== Problem requirements ==
In the entries that follow, find the line containing "- ACT behind"; from there, copy every line exactly through the line containing "11. Weighing. The".

Top of Data under study

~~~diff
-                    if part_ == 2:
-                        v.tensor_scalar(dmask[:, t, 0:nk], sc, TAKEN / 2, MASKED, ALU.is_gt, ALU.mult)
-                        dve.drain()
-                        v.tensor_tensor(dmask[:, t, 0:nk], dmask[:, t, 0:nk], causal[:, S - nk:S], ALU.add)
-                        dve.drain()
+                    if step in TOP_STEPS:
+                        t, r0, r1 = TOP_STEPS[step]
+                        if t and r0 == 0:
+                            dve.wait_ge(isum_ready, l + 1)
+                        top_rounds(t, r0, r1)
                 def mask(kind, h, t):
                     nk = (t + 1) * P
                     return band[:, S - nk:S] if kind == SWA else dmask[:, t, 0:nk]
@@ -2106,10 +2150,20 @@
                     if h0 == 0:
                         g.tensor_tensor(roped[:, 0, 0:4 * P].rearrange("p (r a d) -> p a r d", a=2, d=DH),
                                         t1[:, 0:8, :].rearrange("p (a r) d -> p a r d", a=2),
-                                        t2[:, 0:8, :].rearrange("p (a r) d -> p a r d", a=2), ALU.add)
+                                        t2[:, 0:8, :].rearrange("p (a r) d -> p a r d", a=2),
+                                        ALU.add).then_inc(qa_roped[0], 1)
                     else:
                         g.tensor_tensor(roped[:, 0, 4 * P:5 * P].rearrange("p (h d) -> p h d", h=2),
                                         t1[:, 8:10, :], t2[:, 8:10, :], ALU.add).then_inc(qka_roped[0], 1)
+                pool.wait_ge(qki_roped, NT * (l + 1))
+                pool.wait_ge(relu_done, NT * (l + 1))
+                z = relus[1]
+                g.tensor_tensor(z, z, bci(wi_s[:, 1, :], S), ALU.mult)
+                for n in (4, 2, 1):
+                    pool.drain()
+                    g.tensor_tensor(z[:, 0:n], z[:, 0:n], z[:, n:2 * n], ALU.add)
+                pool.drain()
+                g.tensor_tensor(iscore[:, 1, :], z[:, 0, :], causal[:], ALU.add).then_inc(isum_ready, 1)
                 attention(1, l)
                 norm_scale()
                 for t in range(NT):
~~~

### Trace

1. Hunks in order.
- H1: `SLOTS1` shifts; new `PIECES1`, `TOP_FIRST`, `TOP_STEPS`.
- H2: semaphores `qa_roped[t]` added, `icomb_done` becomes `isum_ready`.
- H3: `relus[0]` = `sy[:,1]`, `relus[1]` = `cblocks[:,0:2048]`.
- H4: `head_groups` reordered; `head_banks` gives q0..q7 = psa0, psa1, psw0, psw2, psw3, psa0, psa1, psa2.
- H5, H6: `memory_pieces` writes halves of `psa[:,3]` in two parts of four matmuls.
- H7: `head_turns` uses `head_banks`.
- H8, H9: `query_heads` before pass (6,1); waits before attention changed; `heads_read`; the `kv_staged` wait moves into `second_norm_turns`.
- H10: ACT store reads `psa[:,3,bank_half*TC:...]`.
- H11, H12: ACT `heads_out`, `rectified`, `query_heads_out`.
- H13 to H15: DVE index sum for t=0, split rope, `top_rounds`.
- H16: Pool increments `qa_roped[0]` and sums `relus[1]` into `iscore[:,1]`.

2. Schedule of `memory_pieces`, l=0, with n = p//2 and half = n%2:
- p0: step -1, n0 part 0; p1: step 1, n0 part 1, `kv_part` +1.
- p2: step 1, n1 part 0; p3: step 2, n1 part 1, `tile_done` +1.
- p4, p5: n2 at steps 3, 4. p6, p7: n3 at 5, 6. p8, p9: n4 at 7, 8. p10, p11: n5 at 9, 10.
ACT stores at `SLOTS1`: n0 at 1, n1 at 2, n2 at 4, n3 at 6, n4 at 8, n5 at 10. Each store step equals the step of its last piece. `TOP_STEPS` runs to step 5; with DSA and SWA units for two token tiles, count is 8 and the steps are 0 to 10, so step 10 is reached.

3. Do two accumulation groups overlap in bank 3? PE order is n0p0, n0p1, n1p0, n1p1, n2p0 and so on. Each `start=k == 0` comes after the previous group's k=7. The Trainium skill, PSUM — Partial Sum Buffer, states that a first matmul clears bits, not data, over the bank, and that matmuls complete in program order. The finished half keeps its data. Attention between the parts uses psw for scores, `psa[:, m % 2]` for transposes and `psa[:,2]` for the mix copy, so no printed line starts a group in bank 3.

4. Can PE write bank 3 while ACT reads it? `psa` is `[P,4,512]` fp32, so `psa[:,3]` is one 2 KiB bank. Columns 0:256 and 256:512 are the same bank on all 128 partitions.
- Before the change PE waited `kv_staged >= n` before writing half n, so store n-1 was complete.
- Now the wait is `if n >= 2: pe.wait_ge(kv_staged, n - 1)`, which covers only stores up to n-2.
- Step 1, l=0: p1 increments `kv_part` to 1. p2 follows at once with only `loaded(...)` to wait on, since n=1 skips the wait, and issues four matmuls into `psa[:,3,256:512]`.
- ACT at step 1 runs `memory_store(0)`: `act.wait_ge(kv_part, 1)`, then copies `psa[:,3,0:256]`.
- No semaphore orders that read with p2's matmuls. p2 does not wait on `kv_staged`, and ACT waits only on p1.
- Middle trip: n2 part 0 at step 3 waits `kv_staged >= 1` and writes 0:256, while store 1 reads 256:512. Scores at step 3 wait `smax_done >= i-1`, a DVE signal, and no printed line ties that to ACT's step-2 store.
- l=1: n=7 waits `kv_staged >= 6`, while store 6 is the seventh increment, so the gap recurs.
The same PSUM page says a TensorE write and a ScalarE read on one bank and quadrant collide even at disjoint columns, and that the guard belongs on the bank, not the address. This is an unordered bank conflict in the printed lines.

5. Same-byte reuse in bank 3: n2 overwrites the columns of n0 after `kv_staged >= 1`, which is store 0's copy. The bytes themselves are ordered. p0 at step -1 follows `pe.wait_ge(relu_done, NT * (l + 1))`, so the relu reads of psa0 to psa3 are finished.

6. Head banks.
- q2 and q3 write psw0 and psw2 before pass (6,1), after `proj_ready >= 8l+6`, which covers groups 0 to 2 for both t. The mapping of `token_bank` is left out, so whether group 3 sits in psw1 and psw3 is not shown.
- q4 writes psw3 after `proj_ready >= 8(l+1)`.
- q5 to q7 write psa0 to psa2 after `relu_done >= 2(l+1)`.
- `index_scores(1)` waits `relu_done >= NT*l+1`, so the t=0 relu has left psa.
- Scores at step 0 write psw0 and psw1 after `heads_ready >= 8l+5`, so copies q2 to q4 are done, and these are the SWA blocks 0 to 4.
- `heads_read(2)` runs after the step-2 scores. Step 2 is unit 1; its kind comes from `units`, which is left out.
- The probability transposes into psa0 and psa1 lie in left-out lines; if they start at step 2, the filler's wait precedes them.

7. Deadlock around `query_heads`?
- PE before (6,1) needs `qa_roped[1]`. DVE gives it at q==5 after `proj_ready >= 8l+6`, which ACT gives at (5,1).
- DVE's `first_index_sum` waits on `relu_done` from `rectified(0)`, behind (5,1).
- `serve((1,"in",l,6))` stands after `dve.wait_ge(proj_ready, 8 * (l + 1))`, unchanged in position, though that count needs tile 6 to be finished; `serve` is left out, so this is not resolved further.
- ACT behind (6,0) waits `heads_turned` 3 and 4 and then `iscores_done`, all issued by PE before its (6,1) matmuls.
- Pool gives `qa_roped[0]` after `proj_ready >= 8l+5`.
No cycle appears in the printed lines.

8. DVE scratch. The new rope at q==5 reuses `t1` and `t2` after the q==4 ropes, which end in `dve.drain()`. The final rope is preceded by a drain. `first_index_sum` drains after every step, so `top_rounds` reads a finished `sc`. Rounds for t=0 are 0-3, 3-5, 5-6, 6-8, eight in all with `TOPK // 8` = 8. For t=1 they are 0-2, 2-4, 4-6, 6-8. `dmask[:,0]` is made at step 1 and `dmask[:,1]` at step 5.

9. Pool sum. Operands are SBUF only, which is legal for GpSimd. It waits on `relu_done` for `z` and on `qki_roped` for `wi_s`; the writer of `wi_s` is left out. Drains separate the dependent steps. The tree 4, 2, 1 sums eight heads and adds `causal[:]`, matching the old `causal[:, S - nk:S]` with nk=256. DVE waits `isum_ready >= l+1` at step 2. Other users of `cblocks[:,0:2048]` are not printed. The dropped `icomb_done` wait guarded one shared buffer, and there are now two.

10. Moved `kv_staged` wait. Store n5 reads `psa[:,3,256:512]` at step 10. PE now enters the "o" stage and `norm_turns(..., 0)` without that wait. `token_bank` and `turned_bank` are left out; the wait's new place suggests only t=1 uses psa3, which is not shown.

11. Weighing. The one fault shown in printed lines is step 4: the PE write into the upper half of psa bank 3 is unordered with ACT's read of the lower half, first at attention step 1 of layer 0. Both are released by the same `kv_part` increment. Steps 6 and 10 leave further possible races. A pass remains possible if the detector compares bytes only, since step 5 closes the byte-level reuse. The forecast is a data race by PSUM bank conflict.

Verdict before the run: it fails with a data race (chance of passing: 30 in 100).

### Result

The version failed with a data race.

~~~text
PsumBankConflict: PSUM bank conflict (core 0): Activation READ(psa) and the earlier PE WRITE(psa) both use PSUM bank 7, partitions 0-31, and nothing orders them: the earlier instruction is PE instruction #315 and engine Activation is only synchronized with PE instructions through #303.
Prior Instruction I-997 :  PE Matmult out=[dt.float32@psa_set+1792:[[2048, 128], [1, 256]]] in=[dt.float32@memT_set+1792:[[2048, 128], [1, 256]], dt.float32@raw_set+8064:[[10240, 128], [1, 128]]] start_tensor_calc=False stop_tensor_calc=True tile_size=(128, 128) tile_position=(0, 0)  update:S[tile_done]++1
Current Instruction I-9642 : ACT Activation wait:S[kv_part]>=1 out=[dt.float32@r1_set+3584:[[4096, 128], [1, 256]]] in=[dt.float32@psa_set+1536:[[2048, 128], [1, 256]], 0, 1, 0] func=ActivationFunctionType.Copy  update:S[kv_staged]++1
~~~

Bottom of Data under study

== Result below ==
- ACT behind (6,0) waits `heads_turned` 3 and 4 and then `iscores_done`, all issued by PE before its (6,1) matmuls.
- Pool gives `qa_roped[0]` after `proj_ready >= 8l+5`.
No cycle appears in the printed lines.

8. DVE scratch. The new rope at q==5 reuses `t1` and `t2` after the q==4 ropes, which end in `dve.drain()`. The final rope is preceded by a drain. `first_index_sum` drains after every step, so `top_rounds` reads a finished `sc`. Rounds for t=0 are 0-3, 3-5, 5-6, 6-8, eight in all with `TOPK // 8` = 8. For t=1 they are 0-2, 2-4, 4-6, 6-8. `dmask[:,0]` is made at step 1 and `dmask[:,1]` at step 5.

9. Pool sum. Operands are SBUF only, which is legal for GpSimd. It waits on `relu_done` for `z` and on `qki_roped` for `wi_s`; the writer of `wi_s` is left out. Drains separate the dependent steps. The tree 4, 2, 1 sums eight heads and adds `causal[:]`, matching the old `causal[:, S - nk:S]` with nk=256. DVE waits `isum_ready >= l+1` at step 2. Other users of `cblocks[:,0:2048]` are not printed. The dropped `icomb_done` wait guarded one shared buffer, and there are now two.

10. Moved `kv_staged` wait. Store n5 reads `psa[:,3,256:512]` at step 10. PE now enters the "o" stage and `norm_turns(..., 0)` without that wait. `token_bank` and `turned_bank` are left out; the wait's new place suggests only t=1 uses psa3, which is not shown.

11. Weighing. The one fault shown in printed lines is step 4: the PE write into the upper half of psa bank 3 is unordered with ACT's read of the lower half, first at attention step 1 of layer 0. Both are released by the same `kv_part` increment. Steps 6 and 10 leave further possible races. A pass remains possible if the detector compares bytes only, since step 5 closes the byte-level reuse. The forecast is a data race by PSUM bank conflict.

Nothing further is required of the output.